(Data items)
[Start of section]

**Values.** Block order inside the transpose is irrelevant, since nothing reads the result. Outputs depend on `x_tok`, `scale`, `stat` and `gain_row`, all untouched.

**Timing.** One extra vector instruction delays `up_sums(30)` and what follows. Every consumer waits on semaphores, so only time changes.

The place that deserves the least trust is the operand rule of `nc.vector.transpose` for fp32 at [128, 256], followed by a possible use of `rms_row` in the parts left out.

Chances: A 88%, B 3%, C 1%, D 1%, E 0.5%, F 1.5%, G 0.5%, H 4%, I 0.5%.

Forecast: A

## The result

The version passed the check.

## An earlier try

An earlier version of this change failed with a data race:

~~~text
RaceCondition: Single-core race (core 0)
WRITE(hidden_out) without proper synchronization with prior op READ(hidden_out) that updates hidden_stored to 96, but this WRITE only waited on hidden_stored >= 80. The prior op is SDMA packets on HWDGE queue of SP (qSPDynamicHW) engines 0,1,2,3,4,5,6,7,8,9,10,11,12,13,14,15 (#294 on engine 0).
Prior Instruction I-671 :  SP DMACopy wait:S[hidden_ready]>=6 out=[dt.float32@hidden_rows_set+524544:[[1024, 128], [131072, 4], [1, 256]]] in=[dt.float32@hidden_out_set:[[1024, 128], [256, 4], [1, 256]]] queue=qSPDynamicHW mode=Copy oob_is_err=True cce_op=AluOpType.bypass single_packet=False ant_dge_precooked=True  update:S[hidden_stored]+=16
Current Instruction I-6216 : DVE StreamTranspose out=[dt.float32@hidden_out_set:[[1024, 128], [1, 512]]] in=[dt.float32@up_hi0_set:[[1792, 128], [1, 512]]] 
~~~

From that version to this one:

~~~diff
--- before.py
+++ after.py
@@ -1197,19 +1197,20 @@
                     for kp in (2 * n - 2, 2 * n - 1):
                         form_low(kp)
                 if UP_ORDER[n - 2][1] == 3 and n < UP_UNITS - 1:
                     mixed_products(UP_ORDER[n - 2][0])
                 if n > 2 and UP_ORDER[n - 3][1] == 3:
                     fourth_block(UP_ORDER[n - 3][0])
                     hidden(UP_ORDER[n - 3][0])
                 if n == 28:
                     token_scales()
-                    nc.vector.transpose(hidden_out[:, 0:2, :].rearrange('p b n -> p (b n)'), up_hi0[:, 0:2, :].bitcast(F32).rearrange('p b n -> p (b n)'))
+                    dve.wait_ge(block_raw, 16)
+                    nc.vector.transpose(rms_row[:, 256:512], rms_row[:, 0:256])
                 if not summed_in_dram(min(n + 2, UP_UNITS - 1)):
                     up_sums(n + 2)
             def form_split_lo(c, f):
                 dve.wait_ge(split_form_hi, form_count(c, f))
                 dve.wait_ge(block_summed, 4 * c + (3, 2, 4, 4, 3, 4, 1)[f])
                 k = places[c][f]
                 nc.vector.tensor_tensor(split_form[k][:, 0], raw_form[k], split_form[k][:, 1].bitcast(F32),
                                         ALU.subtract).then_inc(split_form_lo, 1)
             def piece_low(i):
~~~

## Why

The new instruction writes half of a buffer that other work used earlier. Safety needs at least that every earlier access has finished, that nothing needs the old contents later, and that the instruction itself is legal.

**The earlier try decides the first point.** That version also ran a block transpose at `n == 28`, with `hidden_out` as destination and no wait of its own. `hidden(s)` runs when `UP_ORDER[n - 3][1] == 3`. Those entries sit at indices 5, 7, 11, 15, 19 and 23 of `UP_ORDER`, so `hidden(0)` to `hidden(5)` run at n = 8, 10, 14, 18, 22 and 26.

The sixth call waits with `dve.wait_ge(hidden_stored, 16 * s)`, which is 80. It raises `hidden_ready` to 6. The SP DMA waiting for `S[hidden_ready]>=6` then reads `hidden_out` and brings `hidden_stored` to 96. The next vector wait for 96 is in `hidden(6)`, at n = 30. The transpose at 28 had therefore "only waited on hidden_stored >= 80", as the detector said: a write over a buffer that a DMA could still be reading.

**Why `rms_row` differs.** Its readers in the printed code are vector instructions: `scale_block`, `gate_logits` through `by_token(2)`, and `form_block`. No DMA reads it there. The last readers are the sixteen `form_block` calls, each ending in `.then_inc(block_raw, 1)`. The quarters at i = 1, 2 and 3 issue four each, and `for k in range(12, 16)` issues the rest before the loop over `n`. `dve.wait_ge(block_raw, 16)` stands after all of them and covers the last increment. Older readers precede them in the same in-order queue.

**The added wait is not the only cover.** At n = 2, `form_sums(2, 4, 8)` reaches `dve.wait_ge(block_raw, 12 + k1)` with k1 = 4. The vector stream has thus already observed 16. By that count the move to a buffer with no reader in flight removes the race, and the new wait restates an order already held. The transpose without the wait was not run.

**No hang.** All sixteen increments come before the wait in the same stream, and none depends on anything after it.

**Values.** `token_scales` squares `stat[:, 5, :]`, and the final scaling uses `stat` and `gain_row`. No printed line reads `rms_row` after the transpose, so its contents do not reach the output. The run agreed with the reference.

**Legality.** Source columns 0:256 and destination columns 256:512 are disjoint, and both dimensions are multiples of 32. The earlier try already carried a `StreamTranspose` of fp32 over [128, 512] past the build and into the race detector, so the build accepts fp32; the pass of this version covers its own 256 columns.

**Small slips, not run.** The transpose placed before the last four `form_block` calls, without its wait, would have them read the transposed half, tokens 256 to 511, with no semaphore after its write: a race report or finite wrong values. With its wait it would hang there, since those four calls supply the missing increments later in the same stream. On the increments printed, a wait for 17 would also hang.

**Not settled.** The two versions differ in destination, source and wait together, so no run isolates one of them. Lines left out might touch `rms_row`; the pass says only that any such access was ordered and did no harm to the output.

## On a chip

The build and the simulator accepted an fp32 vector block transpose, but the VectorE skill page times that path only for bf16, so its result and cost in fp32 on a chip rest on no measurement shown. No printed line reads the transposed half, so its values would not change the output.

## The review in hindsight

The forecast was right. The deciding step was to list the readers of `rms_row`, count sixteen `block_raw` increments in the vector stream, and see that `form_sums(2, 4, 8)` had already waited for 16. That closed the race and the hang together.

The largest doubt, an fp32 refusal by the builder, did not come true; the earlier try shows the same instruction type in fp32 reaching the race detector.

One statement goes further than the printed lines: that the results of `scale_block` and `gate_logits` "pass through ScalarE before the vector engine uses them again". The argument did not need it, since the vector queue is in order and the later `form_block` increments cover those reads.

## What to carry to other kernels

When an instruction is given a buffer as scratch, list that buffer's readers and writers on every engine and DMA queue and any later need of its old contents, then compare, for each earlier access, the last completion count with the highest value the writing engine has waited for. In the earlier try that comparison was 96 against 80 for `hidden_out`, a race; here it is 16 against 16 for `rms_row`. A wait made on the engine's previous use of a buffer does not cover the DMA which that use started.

[End of section]
[Start of section]

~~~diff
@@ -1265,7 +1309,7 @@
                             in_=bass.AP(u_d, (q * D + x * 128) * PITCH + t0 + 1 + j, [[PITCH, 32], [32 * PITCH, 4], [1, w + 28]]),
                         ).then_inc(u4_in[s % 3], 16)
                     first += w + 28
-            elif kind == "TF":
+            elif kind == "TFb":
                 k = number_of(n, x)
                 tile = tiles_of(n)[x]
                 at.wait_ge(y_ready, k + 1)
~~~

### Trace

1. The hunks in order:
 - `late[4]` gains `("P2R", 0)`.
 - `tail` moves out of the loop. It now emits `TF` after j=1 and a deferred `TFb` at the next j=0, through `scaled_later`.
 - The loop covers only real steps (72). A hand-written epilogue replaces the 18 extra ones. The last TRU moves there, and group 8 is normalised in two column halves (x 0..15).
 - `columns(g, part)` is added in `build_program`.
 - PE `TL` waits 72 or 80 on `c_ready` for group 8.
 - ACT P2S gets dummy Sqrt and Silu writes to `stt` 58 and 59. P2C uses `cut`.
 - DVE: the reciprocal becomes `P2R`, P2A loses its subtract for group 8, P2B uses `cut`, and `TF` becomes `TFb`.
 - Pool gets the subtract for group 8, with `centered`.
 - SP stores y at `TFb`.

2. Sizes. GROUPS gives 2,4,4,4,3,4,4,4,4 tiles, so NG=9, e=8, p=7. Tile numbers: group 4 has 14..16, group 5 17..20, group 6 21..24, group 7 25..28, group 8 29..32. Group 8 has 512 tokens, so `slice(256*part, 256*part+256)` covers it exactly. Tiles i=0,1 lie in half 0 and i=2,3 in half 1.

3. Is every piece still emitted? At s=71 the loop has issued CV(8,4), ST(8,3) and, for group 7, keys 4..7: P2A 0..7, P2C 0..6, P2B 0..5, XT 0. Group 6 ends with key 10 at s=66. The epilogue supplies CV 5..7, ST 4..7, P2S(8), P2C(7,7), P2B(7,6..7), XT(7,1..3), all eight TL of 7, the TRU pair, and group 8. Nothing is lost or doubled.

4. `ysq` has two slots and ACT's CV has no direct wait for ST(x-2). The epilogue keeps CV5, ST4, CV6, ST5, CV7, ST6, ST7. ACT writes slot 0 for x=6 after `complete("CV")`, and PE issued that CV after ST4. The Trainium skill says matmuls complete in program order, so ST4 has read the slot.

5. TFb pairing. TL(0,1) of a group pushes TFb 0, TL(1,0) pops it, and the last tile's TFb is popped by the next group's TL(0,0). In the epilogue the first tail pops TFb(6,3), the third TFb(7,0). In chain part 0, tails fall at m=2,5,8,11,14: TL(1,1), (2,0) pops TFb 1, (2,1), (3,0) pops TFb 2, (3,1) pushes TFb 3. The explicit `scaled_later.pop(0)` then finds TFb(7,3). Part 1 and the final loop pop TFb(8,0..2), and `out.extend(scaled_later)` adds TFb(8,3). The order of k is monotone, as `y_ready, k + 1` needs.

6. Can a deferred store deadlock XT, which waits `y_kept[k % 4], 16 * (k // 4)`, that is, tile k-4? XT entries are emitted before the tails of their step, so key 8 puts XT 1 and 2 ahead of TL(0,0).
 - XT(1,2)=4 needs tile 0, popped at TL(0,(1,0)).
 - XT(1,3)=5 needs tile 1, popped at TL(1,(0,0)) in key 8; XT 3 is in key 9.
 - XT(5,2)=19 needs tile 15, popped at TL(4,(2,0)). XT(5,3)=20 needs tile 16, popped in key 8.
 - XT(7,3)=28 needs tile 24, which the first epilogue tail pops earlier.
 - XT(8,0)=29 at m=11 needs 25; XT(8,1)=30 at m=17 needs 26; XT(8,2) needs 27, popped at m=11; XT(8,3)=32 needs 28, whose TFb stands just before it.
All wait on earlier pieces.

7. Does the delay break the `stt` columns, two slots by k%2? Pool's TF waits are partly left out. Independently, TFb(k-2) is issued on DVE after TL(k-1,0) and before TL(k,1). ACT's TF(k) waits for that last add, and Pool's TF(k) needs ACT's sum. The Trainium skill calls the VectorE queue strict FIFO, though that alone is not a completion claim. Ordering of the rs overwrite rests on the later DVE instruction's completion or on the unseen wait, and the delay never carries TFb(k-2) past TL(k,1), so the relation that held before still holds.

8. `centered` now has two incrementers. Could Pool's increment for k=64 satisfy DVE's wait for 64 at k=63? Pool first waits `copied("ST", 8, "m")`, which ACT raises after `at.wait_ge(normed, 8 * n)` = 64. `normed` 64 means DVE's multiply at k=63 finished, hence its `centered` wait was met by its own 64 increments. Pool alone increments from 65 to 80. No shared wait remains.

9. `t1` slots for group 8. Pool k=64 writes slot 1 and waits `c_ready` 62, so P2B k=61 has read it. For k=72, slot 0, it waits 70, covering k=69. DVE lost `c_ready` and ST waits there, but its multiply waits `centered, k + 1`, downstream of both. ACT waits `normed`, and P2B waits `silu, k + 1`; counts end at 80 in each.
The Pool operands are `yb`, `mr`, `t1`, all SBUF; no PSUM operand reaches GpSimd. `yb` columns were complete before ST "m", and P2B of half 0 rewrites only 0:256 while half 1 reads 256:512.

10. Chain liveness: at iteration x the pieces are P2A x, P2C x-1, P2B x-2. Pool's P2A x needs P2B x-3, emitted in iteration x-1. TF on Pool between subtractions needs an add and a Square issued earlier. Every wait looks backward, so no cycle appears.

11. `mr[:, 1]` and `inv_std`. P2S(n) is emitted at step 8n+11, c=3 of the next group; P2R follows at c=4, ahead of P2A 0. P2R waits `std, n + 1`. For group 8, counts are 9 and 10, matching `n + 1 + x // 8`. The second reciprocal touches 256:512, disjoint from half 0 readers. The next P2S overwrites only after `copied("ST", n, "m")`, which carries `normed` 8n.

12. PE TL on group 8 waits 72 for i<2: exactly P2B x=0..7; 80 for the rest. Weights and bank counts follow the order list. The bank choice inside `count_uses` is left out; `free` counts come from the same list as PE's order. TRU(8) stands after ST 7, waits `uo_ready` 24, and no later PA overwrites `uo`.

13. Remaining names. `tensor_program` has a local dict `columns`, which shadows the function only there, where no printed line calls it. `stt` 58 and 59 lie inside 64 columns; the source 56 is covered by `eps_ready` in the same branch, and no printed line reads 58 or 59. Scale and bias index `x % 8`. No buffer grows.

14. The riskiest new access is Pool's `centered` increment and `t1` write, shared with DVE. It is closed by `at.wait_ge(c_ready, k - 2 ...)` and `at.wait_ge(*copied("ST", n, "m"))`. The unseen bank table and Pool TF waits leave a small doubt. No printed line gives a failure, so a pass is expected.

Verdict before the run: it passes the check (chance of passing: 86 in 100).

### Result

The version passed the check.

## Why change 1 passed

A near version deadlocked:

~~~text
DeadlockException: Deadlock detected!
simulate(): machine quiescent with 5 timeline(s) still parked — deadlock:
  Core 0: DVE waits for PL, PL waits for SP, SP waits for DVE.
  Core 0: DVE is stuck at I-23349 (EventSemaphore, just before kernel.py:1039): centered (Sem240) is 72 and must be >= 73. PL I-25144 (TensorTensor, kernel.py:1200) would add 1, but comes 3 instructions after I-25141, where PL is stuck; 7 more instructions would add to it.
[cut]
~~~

[End of section]
[Start of section]

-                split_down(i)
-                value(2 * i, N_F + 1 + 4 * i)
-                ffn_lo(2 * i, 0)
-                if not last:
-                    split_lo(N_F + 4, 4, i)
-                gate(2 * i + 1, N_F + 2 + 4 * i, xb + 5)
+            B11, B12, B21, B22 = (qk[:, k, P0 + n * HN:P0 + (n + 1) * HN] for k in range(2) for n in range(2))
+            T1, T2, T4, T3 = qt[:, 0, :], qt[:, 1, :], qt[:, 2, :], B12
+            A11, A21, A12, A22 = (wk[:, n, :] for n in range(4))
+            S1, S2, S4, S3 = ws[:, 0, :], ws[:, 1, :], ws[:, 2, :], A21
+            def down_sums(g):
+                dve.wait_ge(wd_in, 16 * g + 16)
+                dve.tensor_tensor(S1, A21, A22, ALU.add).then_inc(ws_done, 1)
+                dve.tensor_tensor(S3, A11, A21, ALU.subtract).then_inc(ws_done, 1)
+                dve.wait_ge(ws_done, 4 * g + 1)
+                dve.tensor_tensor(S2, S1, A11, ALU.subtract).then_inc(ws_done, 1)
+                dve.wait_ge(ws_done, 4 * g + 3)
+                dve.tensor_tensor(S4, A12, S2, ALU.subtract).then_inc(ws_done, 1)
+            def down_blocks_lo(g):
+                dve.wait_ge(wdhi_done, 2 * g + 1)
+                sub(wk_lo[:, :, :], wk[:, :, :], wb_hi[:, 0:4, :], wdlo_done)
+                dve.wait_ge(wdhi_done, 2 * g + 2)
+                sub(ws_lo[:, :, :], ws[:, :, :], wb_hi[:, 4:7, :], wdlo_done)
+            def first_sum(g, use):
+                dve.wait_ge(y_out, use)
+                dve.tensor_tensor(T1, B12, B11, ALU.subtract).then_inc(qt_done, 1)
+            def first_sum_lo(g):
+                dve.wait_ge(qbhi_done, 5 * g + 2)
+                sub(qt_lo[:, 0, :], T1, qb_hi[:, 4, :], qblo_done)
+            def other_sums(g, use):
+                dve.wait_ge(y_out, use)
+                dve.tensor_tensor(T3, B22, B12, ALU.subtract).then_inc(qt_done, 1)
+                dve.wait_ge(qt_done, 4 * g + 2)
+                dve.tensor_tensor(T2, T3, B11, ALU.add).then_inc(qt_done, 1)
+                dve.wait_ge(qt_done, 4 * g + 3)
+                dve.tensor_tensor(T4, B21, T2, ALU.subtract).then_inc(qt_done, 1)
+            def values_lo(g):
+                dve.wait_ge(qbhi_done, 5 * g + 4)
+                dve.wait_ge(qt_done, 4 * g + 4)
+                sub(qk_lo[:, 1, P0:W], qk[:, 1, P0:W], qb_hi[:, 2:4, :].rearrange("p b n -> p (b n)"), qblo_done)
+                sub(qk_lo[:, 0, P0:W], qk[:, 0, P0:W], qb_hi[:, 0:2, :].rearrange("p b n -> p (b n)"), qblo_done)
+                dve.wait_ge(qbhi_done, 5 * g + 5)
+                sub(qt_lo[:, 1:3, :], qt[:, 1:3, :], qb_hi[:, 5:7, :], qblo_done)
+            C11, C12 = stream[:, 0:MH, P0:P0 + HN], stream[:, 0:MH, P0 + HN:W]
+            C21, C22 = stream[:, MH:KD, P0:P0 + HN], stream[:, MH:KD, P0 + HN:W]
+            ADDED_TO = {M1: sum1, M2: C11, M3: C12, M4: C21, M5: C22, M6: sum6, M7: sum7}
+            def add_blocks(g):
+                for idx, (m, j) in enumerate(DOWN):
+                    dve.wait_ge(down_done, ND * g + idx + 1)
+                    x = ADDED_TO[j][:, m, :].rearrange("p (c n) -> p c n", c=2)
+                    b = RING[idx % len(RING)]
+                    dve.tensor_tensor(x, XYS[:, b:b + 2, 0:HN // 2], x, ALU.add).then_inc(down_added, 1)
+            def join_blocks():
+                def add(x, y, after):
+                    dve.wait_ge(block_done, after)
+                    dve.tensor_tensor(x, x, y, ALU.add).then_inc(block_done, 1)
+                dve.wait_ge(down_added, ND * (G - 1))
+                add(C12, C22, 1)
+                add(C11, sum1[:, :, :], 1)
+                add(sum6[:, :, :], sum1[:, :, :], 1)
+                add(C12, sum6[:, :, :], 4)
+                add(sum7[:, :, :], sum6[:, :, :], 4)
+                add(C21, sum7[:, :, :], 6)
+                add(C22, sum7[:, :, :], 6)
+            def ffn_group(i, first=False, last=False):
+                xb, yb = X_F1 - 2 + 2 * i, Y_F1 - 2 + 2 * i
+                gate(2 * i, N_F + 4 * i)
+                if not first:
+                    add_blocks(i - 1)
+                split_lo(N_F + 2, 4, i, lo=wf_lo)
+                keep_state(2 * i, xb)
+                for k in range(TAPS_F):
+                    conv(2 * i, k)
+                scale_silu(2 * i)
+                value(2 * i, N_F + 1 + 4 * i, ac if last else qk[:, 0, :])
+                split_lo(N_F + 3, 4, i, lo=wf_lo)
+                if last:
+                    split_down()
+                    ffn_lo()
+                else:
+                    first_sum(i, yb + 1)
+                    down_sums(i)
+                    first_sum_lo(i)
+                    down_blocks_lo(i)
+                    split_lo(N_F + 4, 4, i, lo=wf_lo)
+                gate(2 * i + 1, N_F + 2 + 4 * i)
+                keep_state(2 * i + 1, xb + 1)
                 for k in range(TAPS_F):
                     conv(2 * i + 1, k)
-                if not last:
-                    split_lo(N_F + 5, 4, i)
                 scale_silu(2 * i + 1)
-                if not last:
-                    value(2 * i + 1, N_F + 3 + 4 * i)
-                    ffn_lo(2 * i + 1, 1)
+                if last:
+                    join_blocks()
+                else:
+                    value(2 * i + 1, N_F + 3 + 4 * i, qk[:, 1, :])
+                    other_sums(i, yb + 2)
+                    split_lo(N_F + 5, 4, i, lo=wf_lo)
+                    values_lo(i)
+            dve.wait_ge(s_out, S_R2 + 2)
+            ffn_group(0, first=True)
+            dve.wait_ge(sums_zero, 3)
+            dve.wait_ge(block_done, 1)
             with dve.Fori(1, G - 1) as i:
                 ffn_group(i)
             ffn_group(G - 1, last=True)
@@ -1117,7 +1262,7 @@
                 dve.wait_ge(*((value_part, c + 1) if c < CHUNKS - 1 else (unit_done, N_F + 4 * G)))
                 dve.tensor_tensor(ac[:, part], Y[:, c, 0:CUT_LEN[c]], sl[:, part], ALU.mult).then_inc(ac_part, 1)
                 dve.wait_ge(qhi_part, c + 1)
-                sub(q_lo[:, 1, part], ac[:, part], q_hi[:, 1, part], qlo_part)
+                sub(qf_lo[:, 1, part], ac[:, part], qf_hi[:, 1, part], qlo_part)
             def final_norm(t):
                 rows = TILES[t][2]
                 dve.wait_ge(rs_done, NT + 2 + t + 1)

[End of section]

• WHAT NEEDS TO BE DONE: Begin at the line above that has "- Pool gets" and stop after the line that has "5. TFb pairing.", copying each line exactly and adding nothing else.

• OUTPUT FOR THIS TASK:
 - Pool gets the subtract for group 8, with `centered`.
 - SP stores y at `TFb`.

2. Sizes. GROUPS gives 2,4,4,4,3,4,4,4,4 tiles, so NG=9, e=8, p=7. Tile numbers: group 4 has 14..16, group 5 17..20, group 6 21..24, group 7 25..28, group 8 29..32. Group 8 has 512 tokens, so `slice(256*part, 256*part+256)` covers it exactly. Tiles i=0,1 lie in half 0 and i=2,3 in half 1.

3. Is every piece still emitted? At s=71 the loop has issued CV(8,4), ST(8,3) and, for group 7, keys 4..7: P2A 0..7, P2C 0..6, P2B 0..5, XT 0. Group 6 ends with key 10 at s=66. The epilogue supplies CV 5..7, ST 4..7, P2S(8), P2C(7,7), P2B(7,6..7), XT(7,1..3), all eight TL of 7, the TRU pair, and group 8. Nothing is lost or doubled.

4. `ysq` has two slots and ACT's CV has no direct wait for ST(x-2). The epilogue keeps CV5, ST4, CV6, ST5, CV7, ST6, ST7. ACT writes slot 0 for x=6 after `complete("CV")`, and PE issued that CV after ST4. The Trainium skill says matmuls complete in program order, so ST4 has read the slot.

5. TFb pairing. TL(0,1) of a group pushes TFb 0, TL(1,0) pops it, and the last tile's TFb is popped by the next group's TL(0,0). In the epilogue the first tail pops TFb(6,3), the third TFb(7,0). In chain part 0, tails fall at m=2,5,8,11,14: TL(1,1), (2,0) pops TFb 1, (2,1), (3,0) pops TFb 2, (3,1) pushes TFb 3. The explicit `scaled_later.pop(0)` then finds TFb(7,3). Part 1 and the final loop pop TFb(8,0..2), and `out.extend(scaled_later)` adds TFb(8,3). The order of k is monotone, as `y_ready, k + 1` needs.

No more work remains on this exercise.